------ Supplied data
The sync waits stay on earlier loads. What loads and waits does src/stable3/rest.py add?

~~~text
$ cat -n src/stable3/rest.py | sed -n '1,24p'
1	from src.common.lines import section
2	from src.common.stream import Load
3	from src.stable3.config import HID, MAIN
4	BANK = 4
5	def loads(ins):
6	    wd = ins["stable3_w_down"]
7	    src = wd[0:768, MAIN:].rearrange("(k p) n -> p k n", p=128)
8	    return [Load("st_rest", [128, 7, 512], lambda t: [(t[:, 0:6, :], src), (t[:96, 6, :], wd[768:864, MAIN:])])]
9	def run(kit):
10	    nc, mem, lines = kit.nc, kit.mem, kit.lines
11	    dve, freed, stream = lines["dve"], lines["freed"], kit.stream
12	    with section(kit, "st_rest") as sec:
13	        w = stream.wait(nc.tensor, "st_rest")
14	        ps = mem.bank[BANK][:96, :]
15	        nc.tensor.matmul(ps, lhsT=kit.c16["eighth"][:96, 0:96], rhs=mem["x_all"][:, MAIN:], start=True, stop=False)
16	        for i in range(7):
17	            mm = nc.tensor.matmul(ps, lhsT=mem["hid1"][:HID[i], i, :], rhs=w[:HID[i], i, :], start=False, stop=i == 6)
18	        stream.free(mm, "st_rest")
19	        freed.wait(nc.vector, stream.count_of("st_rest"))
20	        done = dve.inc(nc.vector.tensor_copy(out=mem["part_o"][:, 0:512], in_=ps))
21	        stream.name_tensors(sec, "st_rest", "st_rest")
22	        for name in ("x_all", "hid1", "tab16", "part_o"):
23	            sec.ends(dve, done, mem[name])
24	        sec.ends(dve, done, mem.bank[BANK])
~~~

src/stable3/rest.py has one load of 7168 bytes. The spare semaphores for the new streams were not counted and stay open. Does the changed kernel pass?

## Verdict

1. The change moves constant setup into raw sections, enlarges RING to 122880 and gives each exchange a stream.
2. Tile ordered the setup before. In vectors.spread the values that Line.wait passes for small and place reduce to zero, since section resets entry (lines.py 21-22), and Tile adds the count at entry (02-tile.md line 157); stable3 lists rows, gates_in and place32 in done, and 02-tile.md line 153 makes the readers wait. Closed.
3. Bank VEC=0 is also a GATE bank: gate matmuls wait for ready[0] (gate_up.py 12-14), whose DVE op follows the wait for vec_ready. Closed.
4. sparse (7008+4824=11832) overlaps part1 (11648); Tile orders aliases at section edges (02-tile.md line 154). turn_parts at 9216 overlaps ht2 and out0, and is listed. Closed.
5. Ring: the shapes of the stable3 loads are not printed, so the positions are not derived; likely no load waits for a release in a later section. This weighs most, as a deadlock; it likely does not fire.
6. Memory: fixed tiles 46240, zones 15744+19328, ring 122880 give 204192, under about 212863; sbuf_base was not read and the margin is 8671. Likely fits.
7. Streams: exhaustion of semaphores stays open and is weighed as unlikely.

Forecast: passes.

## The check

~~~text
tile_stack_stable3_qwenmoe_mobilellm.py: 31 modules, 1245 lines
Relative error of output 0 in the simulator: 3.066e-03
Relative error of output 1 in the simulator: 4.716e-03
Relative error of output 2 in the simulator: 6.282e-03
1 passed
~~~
------------
Task prompt. Exactly as shown, give every record again.

Output for this exercise.
The sync waits stay on earlier loads. What loads and waits does src/stable3/rest.py add?

~~~text
$ cat -n src/stable3/rest.py | sed -n '1,24p'
1	from src.common.lines import section
2	from src.common.stream import Load
3	from src.stable3.config import HID, MAIN
4	BANK = 4
5	def loads(ins):
6	    wd = ins["stable3_w_down"]
7	    src = wd[0:768, MAIN:].rearrange("(k p) n -> p k n", p=128)
8	    return [Load("st_rest", [128, 7, 512], lambda t: [(t[:, 0:6, :], src), (t[:96, 6, :], wd[768:864, MAIN:])])]
9	def run(kit):
10	    nc, mem, lines = kit.nc, kit.mem, kit.lines
11	    dve, freed, stream = lines["dve"], lines["freed"], kit.stream
12	    with section(kit, "st_rest") as sec:
13	        w = stream.wait(nc.tensor, "st_rest")
14	        ps = mem.bank[BANK][:96, :]
15	        nc.tensor.matmul(ps, lhsT=kit.c16["eighth"][:96, 0:96], rhs=mem["x_all"][:, MAIN:], start=True, stop=False)
16	        for i in range(7):
17	            mm = nc.tensor.matmul(ps, lhsT=mem["hid1"][:HID[i], i, :], rhs=w[:HID[i], i, :], start=False, stop=i == 6)
18	        stream.free(mm, "st_rest")
19	        freed.wait(nc.vector, stream.count_of("st_rest"))
20	        done = dve.inc(nc.vector.tensor_copy(out=mem["part_o"][:, 0:512], in_=ps))
21	        stream.name_tensors(sec, "st_rest", "st_rest")
22	        for name in ("x_all", "hid1", "tab16", "part_o"):
23	            sec.ends(dve, done, mem[name])
24	        sec.ends(dve, done, mem.bank[BANK])
~~~

src/stable3/rest.py has one load of 7168 bytes. The spare semaphores for the new streams were not counted and stay open. Does the changed kernel pass?

## Verdict

1. The change moves constant setup into raw sections, enlarges RING to 122880 and gives each exchange a stream.
2. Tile ordered the setup before. In vectors.spread the values that Line.wait passes for small and place reduce to zero, since section resets entry (lines.py 21-22), and Tile adds the count at entry (02-tile.md line 157); stable3 lists rows, gates_in and place32 in done, and 02-tile.md line 153 makes the readers wait. Closed.
3. Bank VEC=0 is also a GATE bank: gate matmuls wait for ready[0] (gate_up.py 12-14), whose DVE op follows the wait for vec_ready. Closed.
4. sparse (7008+4824=11832) overlaps part1 (11648); Tile orders aliases at section edges (02-tile.md line 154). turn_parts at 9216 overlaps ht2 and out0, and is listed. Closed.
5. Ring: the shapes of the stable3 loads are not printed, so the positions are not derived; likely no load waits for a release in a later section. This weighs most, as a deadlock; it likely does not fire.
6. Memory: fixed tiles 46240, zones 15744+19328, ring 122880 give 204192, under about 212863; sbuf_base was not read and the margin is 8671. Likely fits.
7. Streams: exhaustion of semaphores stays open and is weighed as unlikely.

Forecast: passes.

## The check

~~~text
tile_stack_stable3_qwenmoe_mobilellm.py: 31 modules, 1245 lines
Relative error of output 0 in the simulator: 3.066e-03
Relative error of output 1 in the simulator: 4.716e-03
Relative error of output 2 in the simulator: 6.282e-03
1 passed
~~~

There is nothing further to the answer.